■ **PROBLEM TO SOLVE**
Below are the entries to work from; restate word for word the portion that opens with the line containing "LN_EPS = 1e-5" and closes with the line containing "ML_DQK = D_MODEL // (2 * ML_HEADS)", keeping both.
GIVEN ENTRIES section start
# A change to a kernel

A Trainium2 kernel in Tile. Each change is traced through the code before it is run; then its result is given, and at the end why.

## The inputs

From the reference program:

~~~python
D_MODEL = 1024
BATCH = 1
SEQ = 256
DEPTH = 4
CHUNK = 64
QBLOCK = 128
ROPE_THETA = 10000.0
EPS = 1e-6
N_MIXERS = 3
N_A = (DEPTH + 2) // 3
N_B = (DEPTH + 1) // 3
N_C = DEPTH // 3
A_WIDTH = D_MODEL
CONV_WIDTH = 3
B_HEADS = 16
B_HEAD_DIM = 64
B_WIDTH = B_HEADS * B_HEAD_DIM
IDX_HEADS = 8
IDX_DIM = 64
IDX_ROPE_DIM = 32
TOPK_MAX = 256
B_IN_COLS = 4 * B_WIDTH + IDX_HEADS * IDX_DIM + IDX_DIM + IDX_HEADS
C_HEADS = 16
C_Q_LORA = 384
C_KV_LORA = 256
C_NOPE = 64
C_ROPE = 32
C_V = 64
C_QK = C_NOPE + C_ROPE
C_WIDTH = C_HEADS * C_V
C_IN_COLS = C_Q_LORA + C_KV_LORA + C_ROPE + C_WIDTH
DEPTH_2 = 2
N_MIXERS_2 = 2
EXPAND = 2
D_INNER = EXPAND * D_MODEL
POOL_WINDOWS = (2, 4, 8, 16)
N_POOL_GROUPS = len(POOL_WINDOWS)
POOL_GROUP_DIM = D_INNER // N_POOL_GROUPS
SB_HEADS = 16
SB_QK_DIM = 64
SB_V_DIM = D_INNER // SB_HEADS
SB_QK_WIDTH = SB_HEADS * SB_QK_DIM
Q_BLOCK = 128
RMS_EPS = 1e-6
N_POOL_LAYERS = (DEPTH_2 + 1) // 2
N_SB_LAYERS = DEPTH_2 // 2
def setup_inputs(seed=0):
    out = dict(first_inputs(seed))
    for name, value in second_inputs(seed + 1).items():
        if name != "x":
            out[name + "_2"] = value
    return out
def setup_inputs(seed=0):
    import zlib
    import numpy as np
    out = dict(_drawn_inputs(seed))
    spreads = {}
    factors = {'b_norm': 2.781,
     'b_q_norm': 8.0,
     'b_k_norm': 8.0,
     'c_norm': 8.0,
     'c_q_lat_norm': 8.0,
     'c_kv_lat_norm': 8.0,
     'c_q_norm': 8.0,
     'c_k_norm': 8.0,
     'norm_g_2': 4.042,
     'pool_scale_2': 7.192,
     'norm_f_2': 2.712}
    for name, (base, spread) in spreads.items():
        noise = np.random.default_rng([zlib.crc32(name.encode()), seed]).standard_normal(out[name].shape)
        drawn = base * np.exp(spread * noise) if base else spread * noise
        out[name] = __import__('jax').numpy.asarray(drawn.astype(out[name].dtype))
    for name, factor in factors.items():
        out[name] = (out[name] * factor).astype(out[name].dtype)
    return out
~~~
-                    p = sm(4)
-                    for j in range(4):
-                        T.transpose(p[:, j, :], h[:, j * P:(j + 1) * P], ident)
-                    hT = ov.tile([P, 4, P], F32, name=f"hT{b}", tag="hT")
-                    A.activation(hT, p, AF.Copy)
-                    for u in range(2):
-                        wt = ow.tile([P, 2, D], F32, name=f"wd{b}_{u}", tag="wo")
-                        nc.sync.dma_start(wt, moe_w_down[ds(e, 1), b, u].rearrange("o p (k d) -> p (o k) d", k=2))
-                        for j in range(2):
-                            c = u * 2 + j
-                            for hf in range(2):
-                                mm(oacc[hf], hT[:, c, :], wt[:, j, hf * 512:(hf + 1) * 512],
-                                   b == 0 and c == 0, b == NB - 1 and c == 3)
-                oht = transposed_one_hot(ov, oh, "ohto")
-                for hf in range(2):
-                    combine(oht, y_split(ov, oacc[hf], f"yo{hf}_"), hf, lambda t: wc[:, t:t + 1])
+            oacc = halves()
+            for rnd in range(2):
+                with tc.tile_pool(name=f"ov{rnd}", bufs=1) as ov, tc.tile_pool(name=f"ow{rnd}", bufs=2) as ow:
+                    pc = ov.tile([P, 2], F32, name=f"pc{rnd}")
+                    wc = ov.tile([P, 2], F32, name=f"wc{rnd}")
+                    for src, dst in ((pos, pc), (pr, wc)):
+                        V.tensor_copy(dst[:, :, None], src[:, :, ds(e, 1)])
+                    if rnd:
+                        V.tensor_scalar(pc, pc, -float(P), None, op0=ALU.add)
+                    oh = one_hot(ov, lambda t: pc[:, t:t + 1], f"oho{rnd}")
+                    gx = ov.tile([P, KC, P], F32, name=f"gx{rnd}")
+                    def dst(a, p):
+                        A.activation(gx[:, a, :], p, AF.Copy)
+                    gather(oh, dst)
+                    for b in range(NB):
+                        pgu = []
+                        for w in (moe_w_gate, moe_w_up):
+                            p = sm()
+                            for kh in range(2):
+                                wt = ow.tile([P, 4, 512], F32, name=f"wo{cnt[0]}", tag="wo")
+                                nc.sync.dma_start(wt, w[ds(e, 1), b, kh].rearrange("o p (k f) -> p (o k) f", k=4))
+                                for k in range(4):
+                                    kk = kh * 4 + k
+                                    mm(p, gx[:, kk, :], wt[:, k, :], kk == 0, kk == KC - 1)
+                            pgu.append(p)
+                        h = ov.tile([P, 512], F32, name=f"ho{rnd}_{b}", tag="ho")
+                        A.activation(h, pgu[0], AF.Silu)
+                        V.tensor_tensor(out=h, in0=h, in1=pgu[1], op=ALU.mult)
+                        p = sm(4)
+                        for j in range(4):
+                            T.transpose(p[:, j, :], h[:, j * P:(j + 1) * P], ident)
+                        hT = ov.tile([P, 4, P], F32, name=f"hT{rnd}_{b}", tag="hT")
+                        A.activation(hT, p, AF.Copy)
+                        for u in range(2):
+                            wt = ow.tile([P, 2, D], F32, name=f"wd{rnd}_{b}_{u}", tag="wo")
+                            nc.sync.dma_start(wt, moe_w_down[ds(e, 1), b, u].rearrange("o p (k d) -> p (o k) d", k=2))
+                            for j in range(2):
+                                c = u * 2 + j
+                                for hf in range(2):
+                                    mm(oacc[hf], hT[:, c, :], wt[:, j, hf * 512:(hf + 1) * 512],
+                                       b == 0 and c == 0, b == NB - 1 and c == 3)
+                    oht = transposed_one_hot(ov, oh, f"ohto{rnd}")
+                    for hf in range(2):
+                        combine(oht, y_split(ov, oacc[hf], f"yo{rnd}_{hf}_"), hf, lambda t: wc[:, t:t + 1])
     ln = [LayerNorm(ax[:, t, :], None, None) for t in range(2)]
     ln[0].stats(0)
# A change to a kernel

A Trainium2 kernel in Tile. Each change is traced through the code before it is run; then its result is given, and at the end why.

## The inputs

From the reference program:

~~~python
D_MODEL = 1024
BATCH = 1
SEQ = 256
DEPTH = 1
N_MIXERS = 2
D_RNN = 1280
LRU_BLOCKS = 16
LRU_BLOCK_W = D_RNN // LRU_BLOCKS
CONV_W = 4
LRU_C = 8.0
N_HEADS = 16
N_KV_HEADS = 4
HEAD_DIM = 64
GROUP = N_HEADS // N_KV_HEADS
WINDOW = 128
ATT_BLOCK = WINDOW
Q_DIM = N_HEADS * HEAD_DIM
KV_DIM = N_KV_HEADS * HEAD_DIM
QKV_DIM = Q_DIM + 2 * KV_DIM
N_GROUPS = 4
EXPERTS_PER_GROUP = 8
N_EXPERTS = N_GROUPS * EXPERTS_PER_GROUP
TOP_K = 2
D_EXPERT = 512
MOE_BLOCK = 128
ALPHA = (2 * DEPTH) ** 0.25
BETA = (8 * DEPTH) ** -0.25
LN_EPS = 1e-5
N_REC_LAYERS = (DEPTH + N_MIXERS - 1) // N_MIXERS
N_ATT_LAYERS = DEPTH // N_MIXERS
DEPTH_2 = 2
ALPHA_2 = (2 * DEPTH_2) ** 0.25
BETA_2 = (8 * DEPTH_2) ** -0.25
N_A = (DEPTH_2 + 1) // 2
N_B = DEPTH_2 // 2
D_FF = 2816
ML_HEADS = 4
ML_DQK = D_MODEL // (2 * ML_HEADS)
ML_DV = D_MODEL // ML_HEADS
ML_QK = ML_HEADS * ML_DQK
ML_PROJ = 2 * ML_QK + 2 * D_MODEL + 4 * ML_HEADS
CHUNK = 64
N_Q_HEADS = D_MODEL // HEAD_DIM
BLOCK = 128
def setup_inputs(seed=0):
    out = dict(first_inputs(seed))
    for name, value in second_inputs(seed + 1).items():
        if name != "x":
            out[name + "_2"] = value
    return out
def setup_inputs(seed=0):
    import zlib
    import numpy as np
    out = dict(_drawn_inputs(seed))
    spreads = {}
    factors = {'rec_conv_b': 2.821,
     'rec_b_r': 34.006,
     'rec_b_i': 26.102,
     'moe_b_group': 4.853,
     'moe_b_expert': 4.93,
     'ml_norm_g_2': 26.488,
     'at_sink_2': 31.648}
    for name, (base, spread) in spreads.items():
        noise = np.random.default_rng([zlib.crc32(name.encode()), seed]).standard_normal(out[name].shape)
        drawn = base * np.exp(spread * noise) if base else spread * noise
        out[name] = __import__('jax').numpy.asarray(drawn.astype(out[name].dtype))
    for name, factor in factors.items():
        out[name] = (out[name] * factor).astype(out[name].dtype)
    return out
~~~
GIVEN ENTRIES section end
■ **THE COMPLETED TASK**
LN_EPS = 1e-5
N_REC_LAYERS = (DEPTH + N_MIXERS - 1) // N_MIXERS
N_ATT_LAYERS = DEPTH // N_MIXERS
DEPTH_2 = 2
ALPHA_2 = (2 * DEPTH_2) ** 0.25
BETA_2 = (8 * DEPTH_2) ** -0.25
N_A = (DEPTH_2 + 1) // 2
N_B = DEPTH_2 // 2
D_FF = 2816
ML_HEADS = 4
ML_DQK = D_MODEL // (2 * ML_HEADS)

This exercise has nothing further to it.